■ **WORK TO BE COMPLETED**
Pull every line of the entries that has the word "ropes".

■ **SUPPLIED MATERIAL**

#####

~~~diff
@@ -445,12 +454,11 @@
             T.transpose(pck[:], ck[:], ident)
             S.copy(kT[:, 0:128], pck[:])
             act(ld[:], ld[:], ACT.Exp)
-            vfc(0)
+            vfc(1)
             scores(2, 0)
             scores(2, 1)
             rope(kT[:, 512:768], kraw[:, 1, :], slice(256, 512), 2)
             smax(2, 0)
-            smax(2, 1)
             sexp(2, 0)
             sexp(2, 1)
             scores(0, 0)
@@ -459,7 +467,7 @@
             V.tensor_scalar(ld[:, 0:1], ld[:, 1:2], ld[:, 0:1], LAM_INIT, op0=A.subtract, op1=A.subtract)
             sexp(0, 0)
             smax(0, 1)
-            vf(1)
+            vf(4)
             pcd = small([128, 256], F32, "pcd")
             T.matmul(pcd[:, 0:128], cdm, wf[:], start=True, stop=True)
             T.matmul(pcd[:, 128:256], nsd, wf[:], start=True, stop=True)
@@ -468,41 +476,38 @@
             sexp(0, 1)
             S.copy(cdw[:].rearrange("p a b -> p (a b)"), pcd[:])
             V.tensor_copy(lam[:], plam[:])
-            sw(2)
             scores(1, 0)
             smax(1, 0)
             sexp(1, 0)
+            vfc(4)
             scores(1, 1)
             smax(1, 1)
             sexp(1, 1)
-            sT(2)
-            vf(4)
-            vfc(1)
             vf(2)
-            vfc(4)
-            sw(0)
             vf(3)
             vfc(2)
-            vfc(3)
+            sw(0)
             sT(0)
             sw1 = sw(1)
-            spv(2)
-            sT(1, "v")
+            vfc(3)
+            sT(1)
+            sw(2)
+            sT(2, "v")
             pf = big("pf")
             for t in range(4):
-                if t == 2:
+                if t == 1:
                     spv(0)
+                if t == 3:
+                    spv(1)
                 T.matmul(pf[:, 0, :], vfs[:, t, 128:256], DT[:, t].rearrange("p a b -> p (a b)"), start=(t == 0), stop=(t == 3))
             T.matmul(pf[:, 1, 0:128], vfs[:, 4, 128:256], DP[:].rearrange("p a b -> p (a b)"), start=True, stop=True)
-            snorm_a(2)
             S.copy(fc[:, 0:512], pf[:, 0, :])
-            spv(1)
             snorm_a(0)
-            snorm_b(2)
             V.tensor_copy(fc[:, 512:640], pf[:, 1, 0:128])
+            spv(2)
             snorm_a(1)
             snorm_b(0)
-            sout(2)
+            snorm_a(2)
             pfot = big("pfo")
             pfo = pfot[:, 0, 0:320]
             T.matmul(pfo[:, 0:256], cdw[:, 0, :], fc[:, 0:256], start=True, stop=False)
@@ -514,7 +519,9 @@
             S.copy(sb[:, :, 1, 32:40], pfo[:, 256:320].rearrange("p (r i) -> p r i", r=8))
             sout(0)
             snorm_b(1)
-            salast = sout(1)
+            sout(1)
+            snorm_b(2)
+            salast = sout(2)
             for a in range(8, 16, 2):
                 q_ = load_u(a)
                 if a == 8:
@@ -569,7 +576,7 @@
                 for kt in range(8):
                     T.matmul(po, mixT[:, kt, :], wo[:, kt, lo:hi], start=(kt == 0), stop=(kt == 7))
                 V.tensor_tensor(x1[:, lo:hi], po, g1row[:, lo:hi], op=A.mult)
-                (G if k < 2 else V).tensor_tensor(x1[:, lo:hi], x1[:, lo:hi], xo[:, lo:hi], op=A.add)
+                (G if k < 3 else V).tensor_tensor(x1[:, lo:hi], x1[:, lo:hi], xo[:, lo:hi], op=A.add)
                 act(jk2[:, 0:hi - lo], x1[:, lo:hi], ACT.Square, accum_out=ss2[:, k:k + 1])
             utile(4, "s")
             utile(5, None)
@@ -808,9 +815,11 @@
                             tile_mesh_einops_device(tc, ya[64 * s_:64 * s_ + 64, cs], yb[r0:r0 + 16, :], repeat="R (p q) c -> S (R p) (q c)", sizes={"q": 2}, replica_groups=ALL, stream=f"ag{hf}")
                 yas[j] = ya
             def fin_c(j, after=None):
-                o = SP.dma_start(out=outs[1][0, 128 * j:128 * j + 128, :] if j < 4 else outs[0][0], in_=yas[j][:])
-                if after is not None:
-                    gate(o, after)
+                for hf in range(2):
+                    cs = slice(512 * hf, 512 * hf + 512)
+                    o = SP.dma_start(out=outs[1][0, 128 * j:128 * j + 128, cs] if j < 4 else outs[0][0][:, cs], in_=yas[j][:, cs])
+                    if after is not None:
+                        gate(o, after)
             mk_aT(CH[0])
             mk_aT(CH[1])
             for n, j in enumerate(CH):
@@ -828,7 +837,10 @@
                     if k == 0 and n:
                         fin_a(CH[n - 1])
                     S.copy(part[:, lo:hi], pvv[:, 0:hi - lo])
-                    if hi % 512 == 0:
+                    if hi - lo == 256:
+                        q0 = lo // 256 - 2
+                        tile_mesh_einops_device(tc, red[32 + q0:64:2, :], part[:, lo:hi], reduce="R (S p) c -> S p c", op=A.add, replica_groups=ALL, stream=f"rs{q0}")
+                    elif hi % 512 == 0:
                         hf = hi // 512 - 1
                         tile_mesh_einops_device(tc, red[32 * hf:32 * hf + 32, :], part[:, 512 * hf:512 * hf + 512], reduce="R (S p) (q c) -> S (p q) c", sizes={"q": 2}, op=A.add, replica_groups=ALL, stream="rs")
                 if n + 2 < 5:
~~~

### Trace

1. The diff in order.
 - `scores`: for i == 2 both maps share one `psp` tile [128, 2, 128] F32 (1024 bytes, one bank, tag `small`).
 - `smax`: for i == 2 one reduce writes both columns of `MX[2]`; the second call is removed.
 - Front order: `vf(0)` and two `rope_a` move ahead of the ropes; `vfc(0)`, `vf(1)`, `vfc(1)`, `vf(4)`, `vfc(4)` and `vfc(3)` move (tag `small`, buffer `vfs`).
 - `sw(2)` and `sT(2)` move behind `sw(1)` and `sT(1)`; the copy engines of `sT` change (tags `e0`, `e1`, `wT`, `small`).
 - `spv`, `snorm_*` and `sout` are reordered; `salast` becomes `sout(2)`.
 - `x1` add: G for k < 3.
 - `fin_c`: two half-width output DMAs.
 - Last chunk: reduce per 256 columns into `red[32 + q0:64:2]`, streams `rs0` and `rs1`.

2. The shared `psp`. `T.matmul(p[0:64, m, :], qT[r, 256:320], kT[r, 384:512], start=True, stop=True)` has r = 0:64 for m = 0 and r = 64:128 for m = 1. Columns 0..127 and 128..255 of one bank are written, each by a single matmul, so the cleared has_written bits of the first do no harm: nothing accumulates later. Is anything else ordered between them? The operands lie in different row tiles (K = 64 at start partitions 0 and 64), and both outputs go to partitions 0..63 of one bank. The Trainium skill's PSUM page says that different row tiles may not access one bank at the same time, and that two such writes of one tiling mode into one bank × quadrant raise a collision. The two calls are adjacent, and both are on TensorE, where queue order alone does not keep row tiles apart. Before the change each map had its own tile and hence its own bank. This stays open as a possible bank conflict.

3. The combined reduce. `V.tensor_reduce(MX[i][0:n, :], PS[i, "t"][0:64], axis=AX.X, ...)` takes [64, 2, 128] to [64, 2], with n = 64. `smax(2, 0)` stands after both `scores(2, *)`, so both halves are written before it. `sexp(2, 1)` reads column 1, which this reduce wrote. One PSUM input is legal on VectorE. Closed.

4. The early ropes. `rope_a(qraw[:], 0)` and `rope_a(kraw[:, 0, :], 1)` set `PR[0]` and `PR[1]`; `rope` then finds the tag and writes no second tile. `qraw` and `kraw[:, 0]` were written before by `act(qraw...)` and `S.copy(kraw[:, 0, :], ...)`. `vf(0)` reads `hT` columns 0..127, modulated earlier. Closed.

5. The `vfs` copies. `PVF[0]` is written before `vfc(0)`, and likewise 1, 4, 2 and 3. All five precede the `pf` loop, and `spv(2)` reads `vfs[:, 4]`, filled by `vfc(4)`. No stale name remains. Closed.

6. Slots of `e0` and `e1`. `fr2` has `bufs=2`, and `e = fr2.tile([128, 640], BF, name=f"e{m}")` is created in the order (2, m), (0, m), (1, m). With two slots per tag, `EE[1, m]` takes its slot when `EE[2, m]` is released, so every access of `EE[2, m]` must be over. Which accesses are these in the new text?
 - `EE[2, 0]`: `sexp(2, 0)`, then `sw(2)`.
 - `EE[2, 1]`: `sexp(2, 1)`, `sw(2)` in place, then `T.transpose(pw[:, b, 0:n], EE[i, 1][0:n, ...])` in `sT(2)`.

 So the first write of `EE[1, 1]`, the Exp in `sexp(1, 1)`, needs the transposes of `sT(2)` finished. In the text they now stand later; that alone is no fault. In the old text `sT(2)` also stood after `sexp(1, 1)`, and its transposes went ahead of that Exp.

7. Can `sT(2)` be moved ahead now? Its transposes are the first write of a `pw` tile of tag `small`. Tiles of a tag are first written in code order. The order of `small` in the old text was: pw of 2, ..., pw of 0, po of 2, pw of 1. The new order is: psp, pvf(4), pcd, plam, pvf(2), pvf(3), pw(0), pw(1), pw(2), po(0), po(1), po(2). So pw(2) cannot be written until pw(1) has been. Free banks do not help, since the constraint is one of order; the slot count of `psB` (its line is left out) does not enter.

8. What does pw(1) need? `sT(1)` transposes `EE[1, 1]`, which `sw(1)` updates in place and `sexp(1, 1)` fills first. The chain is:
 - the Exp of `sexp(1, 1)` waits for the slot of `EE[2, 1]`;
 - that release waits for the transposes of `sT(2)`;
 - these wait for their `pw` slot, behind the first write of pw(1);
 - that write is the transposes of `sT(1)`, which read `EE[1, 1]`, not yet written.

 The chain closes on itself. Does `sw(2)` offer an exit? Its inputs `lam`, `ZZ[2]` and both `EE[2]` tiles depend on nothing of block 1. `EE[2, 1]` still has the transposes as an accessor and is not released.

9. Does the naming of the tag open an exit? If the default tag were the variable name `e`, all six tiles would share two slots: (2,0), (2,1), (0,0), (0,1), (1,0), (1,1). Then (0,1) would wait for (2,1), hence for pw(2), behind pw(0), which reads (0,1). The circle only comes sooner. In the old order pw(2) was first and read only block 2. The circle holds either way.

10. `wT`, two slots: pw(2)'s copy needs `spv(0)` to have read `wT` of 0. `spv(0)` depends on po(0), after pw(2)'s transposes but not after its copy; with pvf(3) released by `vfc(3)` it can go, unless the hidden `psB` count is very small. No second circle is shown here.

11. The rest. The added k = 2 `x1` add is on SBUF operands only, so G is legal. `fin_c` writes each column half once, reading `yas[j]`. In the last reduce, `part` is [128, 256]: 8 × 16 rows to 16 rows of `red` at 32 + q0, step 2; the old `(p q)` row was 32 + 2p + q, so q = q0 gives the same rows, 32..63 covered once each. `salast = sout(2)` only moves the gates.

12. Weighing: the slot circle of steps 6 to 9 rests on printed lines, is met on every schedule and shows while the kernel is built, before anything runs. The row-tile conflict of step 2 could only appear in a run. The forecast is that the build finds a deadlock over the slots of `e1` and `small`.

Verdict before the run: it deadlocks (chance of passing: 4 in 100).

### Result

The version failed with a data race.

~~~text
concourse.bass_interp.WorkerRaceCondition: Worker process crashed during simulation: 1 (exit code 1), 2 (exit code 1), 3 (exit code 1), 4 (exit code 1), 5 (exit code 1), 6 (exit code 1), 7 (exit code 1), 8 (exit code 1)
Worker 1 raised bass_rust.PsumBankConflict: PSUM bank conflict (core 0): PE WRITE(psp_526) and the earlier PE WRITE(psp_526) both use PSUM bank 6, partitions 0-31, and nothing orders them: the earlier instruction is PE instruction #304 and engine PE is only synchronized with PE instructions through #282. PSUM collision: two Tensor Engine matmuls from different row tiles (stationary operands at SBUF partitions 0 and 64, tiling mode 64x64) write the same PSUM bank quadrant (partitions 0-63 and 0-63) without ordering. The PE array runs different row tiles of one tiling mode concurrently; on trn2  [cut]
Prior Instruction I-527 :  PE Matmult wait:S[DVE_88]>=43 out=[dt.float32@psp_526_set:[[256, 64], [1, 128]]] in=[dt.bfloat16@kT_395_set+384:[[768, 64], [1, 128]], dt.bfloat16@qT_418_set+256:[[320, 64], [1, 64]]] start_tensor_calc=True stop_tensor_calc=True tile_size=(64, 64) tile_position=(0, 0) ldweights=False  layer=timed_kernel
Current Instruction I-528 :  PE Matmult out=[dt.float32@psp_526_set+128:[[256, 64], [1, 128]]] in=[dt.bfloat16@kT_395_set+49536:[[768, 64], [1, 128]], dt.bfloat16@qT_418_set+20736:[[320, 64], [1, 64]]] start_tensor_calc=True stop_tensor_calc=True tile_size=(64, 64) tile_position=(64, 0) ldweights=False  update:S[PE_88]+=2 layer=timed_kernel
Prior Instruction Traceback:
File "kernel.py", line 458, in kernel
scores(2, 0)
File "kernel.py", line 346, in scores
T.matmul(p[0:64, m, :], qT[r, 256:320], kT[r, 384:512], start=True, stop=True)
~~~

#####

■ **EXERCISE RESPONSE**
 - Front order: `vf(0)` and two `rope_a` move ahead of the ropes; `vfc(0)`, `vf(1)`, `vfc(1)`, `vf(4)`, `vfc(4)` and `vfc(3)` move (tag `small`, buffer `vfs`).
4. The early ropes. `rope_a(qraw[:], 0)` and `rope_a(kraw[:, 0, :], 1)` set `PR[0]` and `PR[1]`; `rope` then finds the tag and writes no second tile. `qraw` and `kraw[:, 0]` were written before by `act(qraw...)` and `S.copy(kraw[:, 0, :], ...)`. `vf(0)` reads `hT` columns 0..127, modulated earlier. Closed.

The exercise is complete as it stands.